# [Records excerpted from a collection]
-=-=-=-=-
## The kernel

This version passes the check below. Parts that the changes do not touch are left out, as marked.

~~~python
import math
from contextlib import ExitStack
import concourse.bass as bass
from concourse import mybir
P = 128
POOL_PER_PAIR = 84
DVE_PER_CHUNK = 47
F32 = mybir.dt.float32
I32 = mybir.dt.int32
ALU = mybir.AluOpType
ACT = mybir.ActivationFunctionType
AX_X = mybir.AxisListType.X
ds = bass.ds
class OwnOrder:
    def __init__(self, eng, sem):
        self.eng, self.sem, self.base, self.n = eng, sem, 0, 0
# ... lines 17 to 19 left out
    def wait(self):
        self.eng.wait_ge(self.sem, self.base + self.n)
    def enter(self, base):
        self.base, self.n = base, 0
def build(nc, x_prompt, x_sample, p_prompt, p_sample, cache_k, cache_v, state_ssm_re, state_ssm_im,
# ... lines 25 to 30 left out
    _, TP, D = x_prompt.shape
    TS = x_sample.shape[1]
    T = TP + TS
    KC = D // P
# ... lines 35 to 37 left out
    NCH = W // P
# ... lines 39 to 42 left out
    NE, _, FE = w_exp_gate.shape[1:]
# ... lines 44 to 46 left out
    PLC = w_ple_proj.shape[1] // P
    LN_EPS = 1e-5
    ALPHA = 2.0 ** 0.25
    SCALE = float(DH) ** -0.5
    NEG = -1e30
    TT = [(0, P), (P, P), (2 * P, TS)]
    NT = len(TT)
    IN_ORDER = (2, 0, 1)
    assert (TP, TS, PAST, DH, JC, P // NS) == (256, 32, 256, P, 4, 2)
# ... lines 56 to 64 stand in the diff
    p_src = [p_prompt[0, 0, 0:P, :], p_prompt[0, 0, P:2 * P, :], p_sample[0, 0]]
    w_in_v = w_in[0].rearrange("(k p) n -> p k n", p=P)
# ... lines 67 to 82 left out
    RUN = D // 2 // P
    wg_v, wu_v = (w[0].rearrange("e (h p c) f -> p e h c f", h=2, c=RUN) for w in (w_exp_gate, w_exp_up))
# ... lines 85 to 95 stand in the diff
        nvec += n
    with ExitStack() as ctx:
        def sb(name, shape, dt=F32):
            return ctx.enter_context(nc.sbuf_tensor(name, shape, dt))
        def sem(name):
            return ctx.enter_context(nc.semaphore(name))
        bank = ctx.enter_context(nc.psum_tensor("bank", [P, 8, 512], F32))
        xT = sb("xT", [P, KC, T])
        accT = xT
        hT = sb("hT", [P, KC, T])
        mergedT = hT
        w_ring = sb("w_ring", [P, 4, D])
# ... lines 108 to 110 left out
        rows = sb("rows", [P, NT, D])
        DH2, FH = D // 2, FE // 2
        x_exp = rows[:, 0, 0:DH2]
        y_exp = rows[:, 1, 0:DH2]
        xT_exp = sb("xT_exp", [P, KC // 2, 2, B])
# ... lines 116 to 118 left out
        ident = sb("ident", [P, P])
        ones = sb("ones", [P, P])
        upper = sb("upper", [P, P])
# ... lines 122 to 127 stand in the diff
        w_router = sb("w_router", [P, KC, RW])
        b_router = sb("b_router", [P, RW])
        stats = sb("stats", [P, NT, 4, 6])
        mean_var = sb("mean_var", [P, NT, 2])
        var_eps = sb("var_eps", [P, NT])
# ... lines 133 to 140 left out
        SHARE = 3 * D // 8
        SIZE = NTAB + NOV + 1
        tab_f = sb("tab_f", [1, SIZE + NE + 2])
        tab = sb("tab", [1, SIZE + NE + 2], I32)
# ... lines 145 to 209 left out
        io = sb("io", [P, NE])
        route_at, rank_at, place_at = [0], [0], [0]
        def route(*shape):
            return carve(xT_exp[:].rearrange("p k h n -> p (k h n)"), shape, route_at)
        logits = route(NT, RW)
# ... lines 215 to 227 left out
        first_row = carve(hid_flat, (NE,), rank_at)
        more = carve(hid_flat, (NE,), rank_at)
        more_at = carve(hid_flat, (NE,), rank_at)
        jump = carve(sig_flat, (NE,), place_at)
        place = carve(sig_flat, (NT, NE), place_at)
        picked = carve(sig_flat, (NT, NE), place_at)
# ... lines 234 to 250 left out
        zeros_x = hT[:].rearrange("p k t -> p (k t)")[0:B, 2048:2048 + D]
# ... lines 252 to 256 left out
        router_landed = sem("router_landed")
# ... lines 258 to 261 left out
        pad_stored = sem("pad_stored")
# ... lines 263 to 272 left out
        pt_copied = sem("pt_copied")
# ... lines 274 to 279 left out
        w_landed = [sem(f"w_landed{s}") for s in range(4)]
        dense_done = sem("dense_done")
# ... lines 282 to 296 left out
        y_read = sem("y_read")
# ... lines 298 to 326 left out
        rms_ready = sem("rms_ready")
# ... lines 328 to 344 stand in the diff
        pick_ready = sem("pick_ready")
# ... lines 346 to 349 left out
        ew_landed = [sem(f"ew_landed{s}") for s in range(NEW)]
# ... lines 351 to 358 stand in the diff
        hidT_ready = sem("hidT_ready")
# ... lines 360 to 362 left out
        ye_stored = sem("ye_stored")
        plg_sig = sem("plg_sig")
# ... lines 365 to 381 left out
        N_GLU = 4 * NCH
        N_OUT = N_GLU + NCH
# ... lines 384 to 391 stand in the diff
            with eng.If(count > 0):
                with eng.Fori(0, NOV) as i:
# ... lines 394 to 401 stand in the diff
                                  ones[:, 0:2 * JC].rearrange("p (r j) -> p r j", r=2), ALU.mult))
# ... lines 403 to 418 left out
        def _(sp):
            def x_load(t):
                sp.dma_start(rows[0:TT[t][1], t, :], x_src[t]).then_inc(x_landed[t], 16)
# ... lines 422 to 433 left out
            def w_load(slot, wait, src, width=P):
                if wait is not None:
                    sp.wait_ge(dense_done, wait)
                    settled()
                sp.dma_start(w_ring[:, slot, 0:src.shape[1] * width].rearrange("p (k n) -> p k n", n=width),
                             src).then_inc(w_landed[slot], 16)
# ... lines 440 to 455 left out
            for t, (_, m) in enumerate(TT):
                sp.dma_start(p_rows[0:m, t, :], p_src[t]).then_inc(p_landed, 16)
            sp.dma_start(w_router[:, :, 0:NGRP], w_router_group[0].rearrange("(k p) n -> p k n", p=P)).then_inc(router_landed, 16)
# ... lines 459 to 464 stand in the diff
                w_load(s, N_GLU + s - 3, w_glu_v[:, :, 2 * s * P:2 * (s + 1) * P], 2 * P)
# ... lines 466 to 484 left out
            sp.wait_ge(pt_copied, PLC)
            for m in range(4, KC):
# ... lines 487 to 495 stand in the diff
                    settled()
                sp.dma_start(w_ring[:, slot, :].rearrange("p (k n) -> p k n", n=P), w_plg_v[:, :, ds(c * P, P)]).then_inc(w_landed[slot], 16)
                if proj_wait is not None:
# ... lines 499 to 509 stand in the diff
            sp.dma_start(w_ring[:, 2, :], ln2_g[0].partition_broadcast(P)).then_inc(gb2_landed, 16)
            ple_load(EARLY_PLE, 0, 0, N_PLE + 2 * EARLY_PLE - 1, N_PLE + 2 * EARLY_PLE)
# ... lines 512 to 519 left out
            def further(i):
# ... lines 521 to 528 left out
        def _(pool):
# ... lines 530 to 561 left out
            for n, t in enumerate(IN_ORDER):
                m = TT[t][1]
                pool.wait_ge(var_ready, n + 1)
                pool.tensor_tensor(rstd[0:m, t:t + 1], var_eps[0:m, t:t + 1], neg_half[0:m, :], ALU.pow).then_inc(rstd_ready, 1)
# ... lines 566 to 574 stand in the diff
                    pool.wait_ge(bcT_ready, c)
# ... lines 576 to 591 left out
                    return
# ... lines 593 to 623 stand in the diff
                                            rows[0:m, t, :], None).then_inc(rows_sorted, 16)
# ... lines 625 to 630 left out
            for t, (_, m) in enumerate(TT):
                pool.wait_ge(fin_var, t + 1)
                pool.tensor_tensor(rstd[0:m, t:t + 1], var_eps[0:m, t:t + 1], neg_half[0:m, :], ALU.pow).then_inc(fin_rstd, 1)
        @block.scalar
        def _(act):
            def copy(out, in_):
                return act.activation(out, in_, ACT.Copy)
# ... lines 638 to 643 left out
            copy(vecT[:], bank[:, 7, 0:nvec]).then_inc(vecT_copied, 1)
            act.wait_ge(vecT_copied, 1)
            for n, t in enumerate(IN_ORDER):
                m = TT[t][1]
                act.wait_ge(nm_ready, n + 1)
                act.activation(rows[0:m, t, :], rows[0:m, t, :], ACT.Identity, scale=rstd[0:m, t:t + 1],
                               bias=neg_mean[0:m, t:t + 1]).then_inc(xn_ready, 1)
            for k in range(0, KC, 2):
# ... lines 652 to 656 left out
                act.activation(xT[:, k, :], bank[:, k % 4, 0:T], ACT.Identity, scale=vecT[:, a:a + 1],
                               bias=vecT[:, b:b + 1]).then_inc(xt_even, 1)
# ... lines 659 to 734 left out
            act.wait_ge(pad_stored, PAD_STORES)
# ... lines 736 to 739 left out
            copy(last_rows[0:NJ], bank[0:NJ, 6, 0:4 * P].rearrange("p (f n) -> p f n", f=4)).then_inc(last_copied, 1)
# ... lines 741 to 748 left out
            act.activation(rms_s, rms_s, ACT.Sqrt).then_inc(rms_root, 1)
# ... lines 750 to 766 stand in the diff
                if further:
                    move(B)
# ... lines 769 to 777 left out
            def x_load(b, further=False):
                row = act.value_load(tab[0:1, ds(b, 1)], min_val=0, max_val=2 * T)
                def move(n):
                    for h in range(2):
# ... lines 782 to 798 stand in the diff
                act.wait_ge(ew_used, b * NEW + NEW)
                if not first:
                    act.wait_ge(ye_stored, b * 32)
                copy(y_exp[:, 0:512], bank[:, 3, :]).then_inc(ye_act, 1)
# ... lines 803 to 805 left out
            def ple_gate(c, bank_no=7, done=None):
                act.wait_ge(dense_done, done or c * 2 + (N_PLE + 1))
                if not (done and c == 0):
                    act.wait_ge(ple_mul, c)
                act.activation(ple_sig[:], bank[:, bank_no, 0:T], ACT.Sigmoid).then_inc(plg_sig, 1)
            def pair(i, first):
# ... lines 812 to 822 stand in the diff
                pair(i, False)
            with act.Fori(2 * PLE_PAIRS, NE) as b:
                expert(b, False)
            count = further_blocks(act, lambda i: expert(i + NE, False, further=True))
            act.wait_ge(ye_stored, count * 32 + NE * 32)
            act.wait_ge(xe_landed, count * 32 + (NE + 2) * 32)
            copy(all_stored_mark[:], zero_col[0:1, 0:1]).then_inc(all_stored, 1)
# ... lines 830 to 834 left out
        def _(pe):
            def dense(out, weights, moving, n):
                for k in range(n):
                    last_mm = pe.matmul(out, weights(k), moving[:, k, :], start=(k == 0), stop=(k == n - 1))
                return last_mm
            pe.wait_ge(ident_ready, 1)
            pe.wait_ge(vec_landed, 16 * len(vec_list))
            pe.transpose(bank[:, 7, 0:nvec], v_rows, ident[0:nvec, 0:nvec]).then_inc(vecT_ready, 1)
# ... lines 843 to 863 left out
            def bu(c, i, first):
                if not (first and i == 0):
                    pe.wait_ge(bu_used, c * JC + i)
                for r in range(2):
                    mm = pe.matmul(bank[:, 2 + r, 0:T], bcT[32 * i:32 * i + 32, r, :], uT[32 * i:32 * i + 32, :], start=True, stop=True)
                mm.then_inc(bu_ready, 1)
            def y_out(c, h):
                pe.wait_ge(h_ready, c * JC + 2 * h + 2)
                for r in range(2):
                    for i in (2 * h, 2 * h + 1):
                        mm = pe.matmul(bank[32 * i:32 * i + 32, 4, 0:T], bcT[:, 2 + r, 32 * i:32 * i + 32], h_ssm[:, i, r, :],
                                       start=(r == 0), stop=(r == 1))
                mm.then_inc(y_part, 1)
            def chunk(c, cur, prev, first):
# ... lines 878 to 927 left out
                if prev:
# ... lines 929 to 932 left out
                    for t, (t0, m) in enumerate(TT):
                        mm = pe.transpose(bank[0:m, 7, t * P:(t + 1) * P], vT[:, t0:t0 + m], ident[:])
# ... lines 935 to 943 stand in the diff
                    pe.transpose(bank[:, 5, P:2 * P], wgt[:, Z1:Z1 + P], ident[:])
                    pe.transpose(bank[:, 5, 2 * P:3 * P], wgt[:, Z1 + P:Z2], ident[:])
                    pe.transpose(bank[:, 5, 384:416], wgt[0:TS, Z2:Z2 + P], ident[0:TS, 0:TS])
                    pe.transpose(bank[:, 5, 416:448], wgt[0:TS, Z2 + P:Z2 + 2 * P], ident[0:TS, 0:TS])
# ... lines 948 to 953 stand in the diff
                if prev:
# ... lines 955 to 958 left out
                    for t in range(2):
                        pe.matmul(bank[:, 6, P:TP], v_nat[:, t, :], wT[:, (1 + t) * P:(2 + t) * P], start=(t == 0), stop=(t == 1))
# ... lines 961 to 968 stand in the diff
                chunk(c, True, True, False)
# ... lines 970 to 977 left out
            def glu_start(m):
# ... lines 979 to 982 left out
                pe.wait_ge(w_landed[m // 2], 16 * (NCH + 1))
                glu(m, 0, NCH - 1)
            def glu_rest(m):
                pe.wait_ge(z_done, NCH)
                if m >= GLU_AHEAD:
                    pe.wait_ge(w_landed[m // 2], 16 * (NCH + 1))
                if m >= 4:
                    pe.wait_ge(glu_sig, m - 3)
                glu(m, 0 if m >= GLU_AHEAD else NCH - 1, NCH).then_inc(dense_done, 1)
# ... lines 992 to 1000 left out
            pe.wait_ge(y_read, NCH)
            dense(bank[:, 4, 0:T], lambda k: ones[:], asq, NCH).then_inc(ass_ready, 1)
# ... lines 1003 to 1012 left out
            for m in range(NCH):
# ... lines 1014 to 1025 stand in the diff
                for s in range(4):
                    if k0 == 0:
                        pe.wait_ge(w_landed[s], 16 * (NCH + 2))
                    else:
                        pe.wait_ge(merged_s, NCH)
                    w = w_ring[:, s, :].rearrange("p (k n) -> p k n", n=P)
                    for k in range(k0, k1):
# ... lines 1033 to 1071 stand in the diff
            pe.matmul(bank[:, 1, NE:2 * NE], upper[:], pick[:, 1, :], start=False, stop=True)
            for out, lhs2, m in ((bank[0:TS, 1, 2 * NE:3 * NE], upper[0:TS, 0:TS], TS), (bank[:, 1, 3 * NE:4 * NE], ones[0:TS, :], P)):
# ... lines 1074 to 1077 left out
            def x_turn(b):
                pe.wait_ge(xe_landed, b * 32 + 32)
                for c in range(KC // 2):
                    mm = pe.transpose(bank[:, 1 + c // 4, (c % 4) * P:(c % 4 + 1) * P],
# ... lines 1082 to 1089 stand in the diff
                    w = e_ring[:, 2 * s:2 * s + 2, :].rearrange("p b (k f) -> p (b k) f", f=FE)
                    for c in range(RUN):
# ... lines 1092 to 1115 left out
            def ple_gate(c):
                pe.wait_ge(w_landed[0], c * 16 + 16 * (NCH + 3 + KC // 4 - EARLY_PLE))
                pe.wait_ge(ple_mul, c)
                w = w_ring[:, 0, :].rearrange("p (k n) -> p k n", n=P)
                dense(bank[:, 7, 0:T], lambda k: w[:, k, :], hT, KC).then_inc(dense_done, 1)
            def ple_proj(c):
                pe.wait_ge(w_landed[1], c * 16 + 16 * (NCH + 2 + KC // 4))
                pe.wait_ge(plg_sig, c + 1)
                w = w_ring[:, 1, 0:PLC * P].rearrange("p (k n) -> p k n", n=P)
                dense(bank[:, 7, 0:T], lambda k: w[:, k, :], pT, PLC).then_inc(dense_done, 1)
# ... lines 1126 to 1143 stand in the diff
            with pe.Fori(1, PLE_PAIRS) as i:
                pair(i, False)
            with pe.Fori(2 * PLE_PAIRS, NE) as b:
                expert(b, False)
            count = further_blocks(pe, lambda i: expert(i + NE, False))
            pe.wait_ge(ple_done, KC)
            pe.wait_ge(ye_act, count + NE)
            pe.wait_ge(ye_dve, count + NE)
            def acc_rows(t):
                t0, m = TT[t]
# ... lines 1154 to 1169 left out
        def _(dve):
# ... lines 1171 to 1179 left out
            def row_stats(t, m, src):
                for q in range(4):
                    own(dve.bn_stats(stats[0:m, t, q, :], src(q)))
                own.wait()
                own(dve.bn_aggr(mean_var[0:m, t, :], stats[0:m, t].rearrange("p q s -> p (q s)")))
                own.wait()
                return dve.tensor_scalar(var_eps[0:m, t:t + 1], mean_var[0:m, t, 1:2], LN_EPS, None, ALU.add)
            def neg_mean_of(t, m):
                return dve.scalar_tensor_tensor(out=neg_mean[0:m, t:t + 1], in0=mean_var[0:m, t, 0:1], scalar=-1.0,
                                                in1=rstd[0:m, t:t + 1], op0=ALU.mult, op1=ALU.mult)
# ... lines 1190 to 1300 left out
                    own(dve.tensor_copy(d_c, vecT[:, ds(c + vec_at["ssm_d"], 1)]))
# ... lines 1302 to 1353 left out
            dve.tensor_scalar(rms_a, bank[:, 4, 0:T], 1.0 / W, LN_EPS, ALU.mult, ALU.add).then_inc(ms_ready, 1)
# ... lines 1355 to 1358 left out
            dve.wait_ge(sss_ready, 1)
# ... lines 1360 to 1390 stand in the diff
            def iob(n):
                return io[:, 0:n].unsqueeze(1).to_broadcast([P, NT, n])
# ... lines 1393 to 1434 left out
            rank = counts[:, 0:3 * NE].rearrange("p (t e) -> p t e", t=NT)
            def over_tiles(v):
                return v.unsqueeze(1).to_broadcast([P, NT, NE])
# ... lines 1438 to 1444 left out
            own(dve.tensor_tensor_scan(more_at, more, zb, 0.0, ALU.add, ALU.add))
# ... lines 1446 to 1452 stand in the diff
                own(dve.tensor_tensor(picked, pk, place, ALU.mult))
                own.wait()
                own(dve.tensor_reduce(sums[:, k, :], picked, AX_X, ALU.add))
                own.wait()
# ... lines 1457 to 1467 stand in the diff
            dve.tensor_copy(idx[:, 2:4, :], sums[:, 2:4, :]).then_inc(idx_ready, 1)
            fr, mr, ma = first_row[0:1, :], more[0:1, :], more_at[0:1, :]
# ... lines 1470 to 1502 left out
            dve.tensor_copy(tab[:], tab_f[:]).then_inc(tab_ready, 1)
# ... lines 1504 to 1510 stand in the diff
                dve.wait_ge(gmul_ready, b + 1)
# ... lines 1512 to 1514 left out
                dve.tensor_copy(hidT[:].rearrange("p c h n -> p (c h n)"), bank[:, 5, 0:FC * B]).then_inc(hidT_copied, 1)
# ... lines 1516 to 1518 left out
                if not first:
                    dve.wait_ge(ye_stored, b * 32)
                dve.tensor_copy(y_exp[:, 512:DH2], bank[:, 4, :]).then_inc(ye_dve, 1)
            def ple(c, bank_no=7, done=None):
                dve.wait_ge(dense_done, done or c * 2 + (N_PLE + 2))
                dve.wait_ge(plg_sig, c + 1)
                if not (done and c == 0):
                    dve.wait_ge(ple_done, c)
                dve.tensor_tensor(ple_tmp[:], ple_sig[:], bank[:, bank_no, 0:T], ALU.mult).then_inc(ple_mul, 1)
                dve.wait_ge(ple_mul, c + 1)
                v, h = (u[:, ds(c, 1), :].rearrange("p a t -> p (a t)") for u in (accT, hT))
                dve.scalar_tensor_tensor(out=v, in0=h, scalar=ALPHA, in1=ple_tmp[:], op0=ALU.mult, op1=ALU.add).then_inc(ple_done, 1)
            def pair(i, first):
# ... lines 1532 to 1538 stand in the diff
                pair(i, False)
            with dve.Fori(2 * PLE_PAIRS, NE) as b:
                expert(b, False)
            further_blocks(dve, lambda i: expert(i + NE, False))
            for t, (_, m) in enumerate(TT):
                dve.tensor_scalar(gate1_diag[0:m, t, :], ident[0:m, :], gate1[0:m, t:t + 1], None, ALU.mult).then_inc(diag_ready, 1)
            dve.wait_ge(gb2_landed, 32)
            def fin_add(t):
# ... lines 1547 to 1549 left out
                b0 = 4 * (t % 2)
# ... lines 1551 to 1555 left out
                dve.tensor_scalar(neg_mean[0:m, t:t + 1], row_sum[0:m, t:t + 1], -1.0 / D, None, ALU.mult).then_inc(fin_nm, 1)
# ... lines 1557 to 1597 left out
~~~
-=-=-=-=-
# [PROBLEM]
The required answer is the run of lines above, starting at the line with "[P, NT, 4, 6])" and ending at the line with "# ... lines 263 to 272 left out", reproduced exactly with both ends.

# [COMPLETED EXERCISE]
        stats = sb("stats", [P, NT, 4, 6])
        mean_var = sb("mean_var", [P, NT, 2])
        var_eps = sb("var_eps", [P, NT])
# ... lines 133 to 140 left out
        SHARE = 3 * D // 8
        SIZE = NTAB + NOV + 1
        tab_f = sb("tab_f", [1, SIZE + NE + 2])
        tab = sb("tab", [1, SIZE + NE + 2], I32)
# ... lines 145 to 209 left out
        io = sb("io", [P, NE])
        route_at, rank_at, place_at = [0], [0], [0]
        def route(*shape):
            return carve(xT_exp[:].rearrange("p k h n -> p (k h n)"), shape, route_at)
        logits = route(NT, RW)
# ... lines 215 to 227 left out
        first_row = carve(hid_flat, (NE,), rank_at)
        more = carve(hid_flat, (NE,), rank_at)
        more_at = carve(hid_flat, (NE,), rank_at)
        jump = carve(sig_flat, (NE,), place_at)
        place = carve(sig_flat, (NT, NE), place_at)
        picked = carve(sig_flat, (NT, NE), place_at)
# ... lines 234 to 250 left out
        zeros_x = hT[:].rearrange("p k t -> p (k t)")[0:B, 2048:2048 + D]
# ... lines 252 to 256 left out
        router_landed = sem("router_landed")
# ... lines 258 to 261 left out
        pad_stored = sem("pad_stored")
# ... lines 263 to 272 left out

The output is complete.